### Instructions to follow
Transcribe the listing below exactly, leaving nothing out.

### Supplied records
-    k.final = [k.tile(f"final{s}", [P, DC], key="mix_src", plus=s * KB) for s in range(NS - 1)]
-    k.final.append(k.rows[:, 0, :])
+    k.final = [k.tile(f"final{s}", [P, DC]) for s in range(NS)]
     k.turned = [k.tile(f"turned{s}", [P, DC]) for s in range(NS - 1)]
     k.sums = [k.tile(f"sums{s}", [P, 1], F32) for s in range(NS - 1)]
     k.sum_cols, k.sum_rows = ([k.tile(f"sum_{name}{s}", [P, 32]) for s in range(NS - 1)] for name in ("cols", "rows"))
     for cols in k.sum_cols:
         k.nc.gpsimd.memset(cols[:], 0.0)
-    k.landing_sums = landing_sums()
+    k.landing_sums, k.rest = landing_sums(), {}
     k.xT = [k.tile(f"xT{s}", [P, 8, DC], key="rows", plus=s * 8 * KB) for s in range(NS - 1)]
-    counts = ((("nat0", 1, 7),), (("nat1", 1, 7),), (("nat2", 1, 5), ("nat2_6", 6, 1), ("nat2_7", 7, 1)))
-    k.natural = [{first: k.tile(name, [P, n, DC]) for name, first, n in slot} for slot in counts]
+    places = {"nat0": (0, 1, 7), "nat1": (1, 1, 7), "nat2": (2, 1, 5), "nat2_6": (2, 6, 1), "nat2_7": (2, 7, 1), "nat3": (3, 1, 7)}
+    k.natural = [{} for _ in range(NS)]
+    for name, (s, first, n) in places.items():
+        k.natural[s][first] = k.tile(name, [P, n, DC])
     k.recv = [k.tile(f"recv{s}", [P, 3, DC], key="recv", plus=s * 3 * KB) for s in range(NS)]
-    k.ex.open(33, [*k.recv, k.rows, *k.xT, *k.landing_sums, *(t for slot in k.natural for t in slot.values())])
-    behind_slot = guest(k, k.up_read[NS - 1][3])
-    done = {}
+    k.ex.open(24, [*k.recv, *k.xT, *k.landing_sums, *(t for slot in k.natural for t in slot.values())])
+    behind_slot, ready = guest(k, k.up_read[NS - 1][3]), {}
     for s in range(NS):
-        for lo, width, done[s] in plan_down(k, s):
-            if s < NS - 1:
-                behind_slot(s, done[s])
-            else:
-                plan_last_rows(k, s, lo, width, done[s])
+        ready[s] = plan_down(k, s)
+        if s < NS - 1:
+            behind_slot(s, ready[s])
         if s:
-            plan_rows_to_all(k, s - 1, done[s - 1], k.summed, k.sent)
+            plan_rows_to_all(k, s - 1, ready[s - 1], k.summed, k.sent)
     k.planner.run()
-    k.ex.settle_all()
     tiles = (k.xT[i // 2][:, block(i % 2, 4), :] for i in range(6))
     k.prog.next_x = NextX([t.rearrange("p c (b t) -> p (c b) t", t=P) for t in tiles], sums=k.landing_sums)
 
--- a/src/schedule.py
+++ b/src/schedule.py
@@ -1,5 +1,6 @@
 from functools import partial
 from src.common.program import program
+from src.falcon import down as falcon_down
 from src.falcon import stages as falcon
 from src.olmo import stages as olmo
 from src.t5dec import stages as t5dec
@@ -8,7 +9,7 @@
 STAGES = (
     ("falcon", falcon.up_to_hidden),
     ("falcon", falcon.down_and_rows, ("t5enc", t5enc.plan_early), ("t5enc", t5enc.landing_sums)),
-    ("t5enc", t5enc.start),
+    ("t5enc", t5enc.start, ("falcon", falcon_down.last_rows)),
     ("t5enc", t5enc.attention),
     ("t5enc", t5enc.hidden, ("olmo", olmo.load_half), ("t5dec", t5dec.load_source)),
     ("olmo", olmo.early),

### Solution to this problem
-    k.final = [k.tile(f"final{s}", [P, DC], key="mix_src", plus=s * KB) for s in range(NS - 1)]
-    k.final.append(k.rows[:, 0, :])
+    k.final = [k.tile(f"final{s}", [P, DC]) for s in range(NS)]
     k.turned = [k.tile(f"turned{s}", [P, DC]) for s in range(NS - 1)]
     k.sums = [k.tile(f"sums{s}", [P, 1], F32) for s in range(NS - 1)]
     k.sum_cols, k.sum_rows = ([k.tile(f"sum_{name}{s}", [P, 32]) for s in range(NS - 1)] for name in ("cols", "rows"))
     for cols in k.sum_cols:
         k.nc.gpsimd.memset(cols[:], 0.0)
-    k.landing_sums = landing_sums()
+    k.landing_sums, k.rest = landing_sums(), {}
     k.xT = [k.tile(f"xT{s}", [P, 8, DC], key="rows", plus=s * 8 * KB) for s in range(NS - 1)]
-    counts = ((("nat0", 1, 7),), (("nat1", 1, 7),), (("nat2", 1, 5), ("nat2_6", 6, 1), ("nat2_7", 7, 1)))
-    k.natural = [{first: k.tile(name, [P, n, DC]) for name, first, n in slot} for slot in counts]
+    places = {"nat0": (0, 1, 7), "nat1": (1, 1, 7), "nat2": (2, 1, 5), "nat2_6": (2, 6, 1), "nat2_7": (2, 7, 1), "nat3": (3, 1, 7)}
+    k.natural = [{} for _ in range(NS)]
+    for name, (s, first, n) in places.items():
+        k.natural[s][first] = k.tile(name, [P, n, DC])
     k.recv = [k.tile(f"recv{s}", [P, 3, DC], key="recv", plus=s * 3 * KB) for s in range(NS)]
-    k.ex.open(33, [*k.recv, k.rows, *k.xT, *k.landing_sums, *(t for slot in k.natural for t in slot.values())])
-    behind_slot = guest(k, k.up_read[NS - 1][3])
-    done = {}
+    k.ex.open(24, [*k.recv, *k.xT, *k.landing_sums, *(t for slot in k.natural for t in slot.values())])
+    behind_slot, ready = guest(k, k.up_read[NS - 1][3]), {}
     for s in range(NS):
-        for lo, width, done[s] in plan_down(k, s):
-            if s < NS - 1:
-                behind_slot(s, done[s])
-            else:
-                plan_last_rows(k, s, lo, width, done[s])
+        ready[s] = plan_down(k, s)
+        if s < NS - 1:
+            behind_slot(s, ready[s])
         if s:
-            plan_rows_to_all(k, s - 1, done[s - 1], k.summed, k.sent)
+            plan_rows_to_all(k, s - 1, ready[s - 1], k.summed, k.sent)
     k.planner.run()
-    k.ex.settle_all()
     tiles = (k.xT[i // 2][:, block(i % 2, 4), :] for i in range(6))
     k.prog.next_x = NextX([t.rearrange("p c (b t) -> p (c b) t", t=P) for t in tiles], sums=k.landing_sums)
 
--- a/src/schedule.py
+++ b/src/schedule.py
@@ -1,5 +1,6 @@
 from functools import partial
 from src.common.program import program
+from src.falcon import down as falcon_down
 from src.falcon import stages as falcon
 from src.olmo import stages as olmo
 from src.t5dec import stages as t5dec
@@ -8,7 +9,7 @@
 STAGES = (
     ("falcon", falcon.up_to_hidden),
     ("falcon", falcon.down_and_rows, ("t5enc", t5enc.plan_early), ("t5enc", t5enc.landing_sums)),
-    ("t5enc", t5enc.start),
+    ("t5enc", t5enc.start, ("falcon", falcon_down.last_rows)),
     ("t5enc", t5enc.attention),
     ("t5enc", t5enc.hidden, ("olmo", olmo.load_half), ("t5dec", t5dec.load_source)),
     ("olmo", olmo.early),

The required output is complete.